-- WORK ITEM --
Give each record below again, without a single difference.

-- TASK DATA --
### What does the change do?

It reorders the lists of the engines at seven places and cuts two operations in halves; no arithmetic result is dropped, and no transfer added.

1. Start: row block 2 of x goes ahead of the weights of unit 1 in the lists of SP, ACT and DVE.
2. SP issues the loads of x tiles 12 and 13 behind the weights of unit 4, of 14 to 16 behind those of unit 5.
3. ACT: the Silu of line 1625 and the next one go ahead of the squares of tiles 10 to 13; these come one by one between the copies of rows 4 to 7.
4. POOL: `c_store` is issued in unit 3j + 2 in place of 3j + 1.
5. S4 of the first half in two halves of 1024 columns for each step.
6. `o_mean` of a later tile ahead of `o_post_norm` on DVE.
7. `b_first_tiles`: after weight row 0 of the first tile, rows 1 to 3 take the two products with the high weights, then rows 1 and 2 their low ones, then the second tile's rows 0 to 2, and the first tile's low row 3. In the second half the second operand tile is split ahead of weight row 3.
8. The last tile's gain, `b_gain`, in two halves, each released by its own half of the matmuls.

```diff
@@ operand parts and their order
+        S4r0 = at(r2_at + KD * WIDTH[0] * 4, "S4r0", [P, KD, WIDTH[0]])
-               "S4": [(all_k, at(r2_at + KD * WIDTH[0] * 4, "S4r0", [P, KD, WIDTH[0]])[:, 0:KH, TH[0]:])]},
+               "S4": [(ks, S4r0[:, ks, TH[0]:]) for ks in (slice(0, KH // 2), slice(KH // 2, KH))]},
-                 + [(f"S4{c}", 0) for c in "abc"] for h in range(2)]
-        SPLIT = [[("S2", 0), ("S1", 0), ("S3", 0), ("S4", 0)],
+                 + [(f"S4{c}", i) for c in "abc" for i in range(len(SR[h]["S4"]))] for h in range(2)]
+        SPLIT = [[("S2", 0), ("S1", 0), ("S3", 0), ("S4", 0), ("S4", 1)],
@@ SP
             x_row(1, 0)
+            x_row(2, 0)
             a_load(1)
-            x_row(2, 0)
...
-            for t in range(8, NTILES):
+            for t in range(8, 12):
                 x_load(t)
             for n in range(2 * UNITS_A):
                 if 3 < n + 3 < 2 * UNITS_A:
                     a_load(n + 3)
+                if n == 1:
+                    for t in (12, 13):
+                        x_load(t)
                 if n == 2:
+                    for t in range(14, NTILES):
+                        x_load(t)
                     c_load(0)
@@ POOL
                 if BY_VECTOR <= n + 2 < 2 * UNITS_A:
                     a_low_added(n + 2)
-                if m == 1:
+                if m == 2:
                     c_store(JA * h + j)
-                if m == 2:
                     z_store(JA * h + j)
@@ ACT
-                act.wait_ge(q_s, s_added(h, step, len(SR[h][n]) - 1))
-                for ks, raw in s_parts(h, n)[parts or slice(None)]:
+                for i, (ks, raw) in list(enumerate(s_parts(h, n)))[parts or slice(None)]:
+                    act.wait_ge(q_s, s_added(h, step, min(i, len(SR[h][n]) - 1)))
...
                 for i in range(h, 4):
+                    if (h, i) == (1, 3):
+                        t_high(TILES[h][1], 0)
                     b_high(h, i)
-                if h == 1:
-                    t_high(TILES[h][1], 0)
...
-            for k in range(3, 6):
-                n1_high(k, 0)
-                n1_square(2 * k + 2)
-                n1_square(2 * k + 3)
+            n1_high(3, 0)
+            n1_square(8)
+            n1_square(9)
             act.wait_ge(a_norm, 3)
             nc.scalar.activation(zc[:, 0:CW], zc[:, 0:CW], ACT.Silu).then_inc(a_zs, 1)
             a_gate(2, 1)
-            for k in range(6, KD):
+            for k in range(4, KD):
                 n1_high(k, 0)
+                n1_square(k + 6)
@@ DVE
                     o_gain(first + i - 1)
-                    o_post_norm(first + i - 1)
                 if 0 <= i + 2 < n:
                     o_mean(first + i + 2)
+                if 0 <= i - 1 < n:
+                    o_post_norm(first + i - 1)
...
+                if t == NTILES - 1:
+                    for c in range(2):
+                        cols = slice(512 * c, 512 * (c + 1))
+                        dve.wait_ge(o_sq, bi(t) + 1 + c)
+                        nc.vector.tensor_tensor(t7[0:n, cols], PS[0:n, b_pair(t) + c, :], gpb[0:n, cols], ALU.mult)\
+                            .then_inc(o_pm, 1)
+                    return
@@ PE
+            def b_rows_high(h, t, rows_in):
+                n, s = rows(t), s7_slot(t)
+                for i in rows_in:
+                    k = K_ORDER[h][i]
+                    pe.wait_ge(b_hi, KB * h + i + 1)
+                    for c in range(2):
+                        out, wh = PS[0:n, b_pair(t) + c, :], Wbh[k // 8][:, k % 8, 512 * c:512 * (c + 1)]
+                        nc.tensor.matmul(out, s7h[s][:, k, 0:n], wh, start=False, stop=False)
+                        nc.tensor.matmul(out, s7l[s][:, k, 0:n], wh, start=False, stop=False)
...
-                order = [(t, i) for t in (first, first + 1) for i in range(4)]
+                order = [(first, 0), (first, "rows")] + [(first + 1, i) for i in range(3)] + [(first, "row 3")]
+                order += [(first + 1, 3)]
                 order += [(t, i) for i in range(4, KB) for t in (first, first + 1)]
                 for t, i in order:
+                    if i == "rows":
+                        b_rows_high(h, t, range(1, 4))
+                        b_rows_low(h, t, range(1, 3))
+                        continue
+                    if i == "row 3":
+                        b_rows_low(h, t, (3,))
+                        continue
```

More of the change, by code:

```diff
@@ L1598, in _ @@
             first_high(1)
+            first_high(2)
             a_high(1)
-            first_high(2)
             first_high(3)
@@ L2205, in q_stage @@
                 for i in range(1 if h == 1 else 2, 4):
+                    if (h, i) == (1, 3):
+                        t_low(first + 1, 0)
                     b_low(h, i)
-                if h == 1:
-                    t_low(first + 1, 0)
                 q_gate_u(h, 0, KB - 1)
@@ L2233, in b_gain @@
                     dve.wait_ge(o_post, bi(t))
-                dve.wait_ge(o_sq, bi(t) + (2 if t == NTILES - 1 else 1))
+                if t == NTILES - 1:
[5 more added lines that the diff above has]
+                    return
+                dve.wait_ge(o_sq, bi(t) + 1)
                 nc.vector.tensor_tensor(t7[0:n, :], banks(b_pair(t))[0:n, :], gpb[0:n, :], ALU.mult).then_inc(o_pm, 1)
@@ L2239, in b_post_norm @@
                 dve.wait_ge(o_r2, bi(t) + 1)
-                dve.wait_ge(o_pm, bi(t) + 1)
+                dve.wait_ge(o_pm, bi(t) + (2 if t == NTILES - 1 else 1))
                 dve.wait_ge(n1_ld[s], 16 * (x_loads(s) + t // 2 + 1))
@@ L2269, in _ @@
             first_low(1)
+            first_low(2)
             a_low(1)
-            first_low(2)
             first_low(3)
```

-- WRITTEN REPLY --
### What does the change do?

It reorders the lists of the engines at seven places and cuts two operations in halves; no arithmetic result is dropped, and no transfer added.

1. Start: row block 2 of x goes ahead of the weights of unit 1 in the lists of SP, ACT and DVE.
2. SP issues the loads of x tiles 12 and 13 behind the weights of unit 4, of 14 to 16 behind those of unit 5.
3. ACT: the Silu of line 1625 and the next one go ahead of the squares of tiles 10 to 13; these come one by one between the copies of rows 4 to 7.
4. POOL: `c_store` is issued in unit 3j + 2 in place of 3j + 1.
5. S4 of the first half in two halves of 1024 columns for each step.
6. `o_mean` of a later tile ahead of `o_post_norm` on DVE.
7. `b_first_tiles`: after weight row 0 of the first tile, rows 1 to 3 take the two products with the high weights, then rows 1 and 2 their low ones, then the second tile's rows 0 to 2, and the first tile's low row 3. In the second half the second operand tile is split ahead of weight row 3.
8. The last tile's gain, `b_gain`, in two halves, each released by its own half of the matmuls.

```diff
@@ operand parts and their order
+        S4r0 = at(r2_at + KD * WIDTH[0] * 4, "S4r0", [P, KD, WIDTH[0]])
-               "S4": [(all_k, at(r2_at + KD * WIDTH[0] * 4, "S4r0", [P, KD, WIDTH[0]])[:, 0:KH, TH[0]:])]},
+               "S4": [(ks, S4r0[:, ks, TH[0]:]) for ks in (slice(0, KH // 2), slice(KH // 2, KH))]},
-                 + [(f"S4{c}", 0) for c in "abc"] for h in range(2)]
-        SPLIT = [[("S2", 0), ("S1", 0), ("S3", 0), ("S4", 0)],
+                 + [(f"S4{c}", i) for c in "abc" for i in range(len(SR[h]["S4"]))] for h in range(2)]
+        SPLIT = [[("S2", 0), ("S1", 0), ("S3", 0), ("S4", 0), ("S4", 1)],
@@ SP
             x_row(1, 0)
+            x_row(2, 0)
             a_load(1)
-            x_row(2, 0)
...
-            for t in range(8, NTILES):
+            for t in range(8, 12):
                 x_load(t)
             for n in range(2 * UNITS_A):
                 if 3 < n + 3 < 2 * UNITS_A:
                     a_load(n + 3)
+                if n == 1:
+                    for t in (12, 13):
+                        x_load(t)
                 if n == 2:
+                    for t in range(14, NTILES):
+                        x_load(t)
                     c_load(0)
@@ POOL
                 if BY_VECTOR <= n + 2 < 2 * UNITS_A:
                     a_low_added(n + 2)
-                if m == 1:
+                if m == 2:
                     c_store(JA * h + j)
-                if m == 2:
                     z_store(JA * h + j)
@@ ACT
-                act.wait_ge(q_s, s_added(h, step, len(SR[h][n]) - 1))
-                for ks, raw in s_parts(h, n)[parts or slice(None)]:
+                for i, (ks, raw) in list(enumerate(s_parts(h, n)))[parts or slice(None)]:
+                    act.wait_ge(q_s, s_added(h, step, min(i, len(SR[h][n]) - 1)))
...
                 for i in range(h, 4):
+                    if (h, i) == (1, 3):
+                        t_high(TILES[h][1], 0)
                     b_high(h, i)
-                if h == 1:
-                    t_high(TILES[h][1], 0)
...
-            for k in range(3, 6):
-                n1_high(k, 0)
-                n1_square(2 * k + 2)
-                n1_square(2 * k + 3)
+            n1_high(3, 0)
+            n1_square(8)
+            n1_square(9)
             act.wait_ge(a_norm, 3)
             nc.scalar.activation(zc[:, 0:CW], zc[:, 0:CW], ACT.Silu).then_inc(a_zs, 1)
             a_gate(2, 1)
-            for k in range(6, KD):
+            for k in range(4, KD):
                 n1_high(k, 0)
+                n1_square(k + 6)
@@ DVE
                     o_gain(first + i - 1)
-                    o_post_norm(first + i - 1)
                 if 0 <= i + 2 < n:
                     o_mean(first + i + 2)
+                if 0 <= i - 1 < n:
+                    o_post_norm(first + i - 1)
...
+                if t == NTILES - 1:
+                    for c in range(2):
+                        cols = slice(512 * c, 512 * (c + 1))
+                        dve.wait_ge(o_sq, bi(t) + 1 + c)
+                        nc.vector.tensor_tensor(t7[0:n, cols], PS[0:n, b_pair(t) + c, :], gpb[0:n, cols], ALU.mult)\
+                            .then_inc(o_pm, 1)
+                    return
@@ PE
+            def b_rows_high(h, t, rows_in):
+                n, s = rows(t), s7_slot(t)
+                for i in rows_in:
+                    k = K_ORDER[h][i]
+                    pe.wait_ge(b_hi, KB * h + i + 1)
+                    for c in range(2):
+                        out, wh = PS[0:n, b_pair(t) + c, :], Wbh[k // 8][:, k % 8, 512 * c:512 * (c + 1)]
+                        nc.tensor.matmul(out, s7h[s][:, k, 0:n], wh, start=False, stop=False)
+                        nc.tensor.matmul(out, s7l[s][:, k, 0:n], wh, start=False, stop=False)
...
-                order = [(t, i) for t in (first, first + 1) for i in range(4)]
+                order = [(first, 0), (first, "rows")] + [(first + 1, i) for i in range(3)] + [(first, "row 3")]
+                order += [(first + 1, 3)]
                 order += [(t, i) for i in range(4, KB) for t in (first, first + 1)]
                 for t, i in order:
+                    if i == "rows":
+                        b_rows_high(h, t, range(1, 4))
+                        b_rows_low(h, t, range(1, 3))
+                        continue
+                    if i == "row 3":
+                        b_rows_low(h, t, (3,))
+                        continue
```

More of the change, by code:

```diff
@@ L1598, in _ @@
             first_high(1)
+            first_high(2)
             a_high(1)
-            first_high(2)
             first_high(3)
@@ L2205, in q_stage @@
                 for i in range(1 if h == 1 else 2, 4):
+                    if (h, i) == (1, 3):
+                        t_low(first + 1, 0)
                     b_low(h, i)
-                if h == 1:
-                    t_low(first + 1, 0)
                 q_gate_u(h, 0, KB - 1)
@@ L2233, in b_gain @@
                     dve.wait_ge(o_post, bi(t))
-                dve.wait_ge(o_sq, bi(t) + (2 if t == NTILES - 1 else 1))
+                if t == NTILES - 1:
[5 more added lines that the diff above has]
+                    return
+                dve.wait_ge(o_sq, bi(t) + 1)
                 nc.vector.tensor_tensor(t7[0:n, :], banks(b_pair(t))[0:n, :], gpb[0:n, :], ALU.mult).then_inc(o_pm, 1)
@@ L2239, in b_post_norm @@
                 dve.wait_ge(o_r2, bi(t) + 1)
-                dve.wait_ge(o_pm, bi(t) + 1)
+                dve.wait_ge(o_pm, bi(t) + (2 if t == NTILES - 1 else 1))
                 dve.wait_ge(n1_ld[s], 16 * (x_loads(s) + t // 2 + 1))
@@ L2269, in _ @@
             first_low(1)
+            first_low(2)
             a_low(1)
-            first_low(2)
             first_low(3)
```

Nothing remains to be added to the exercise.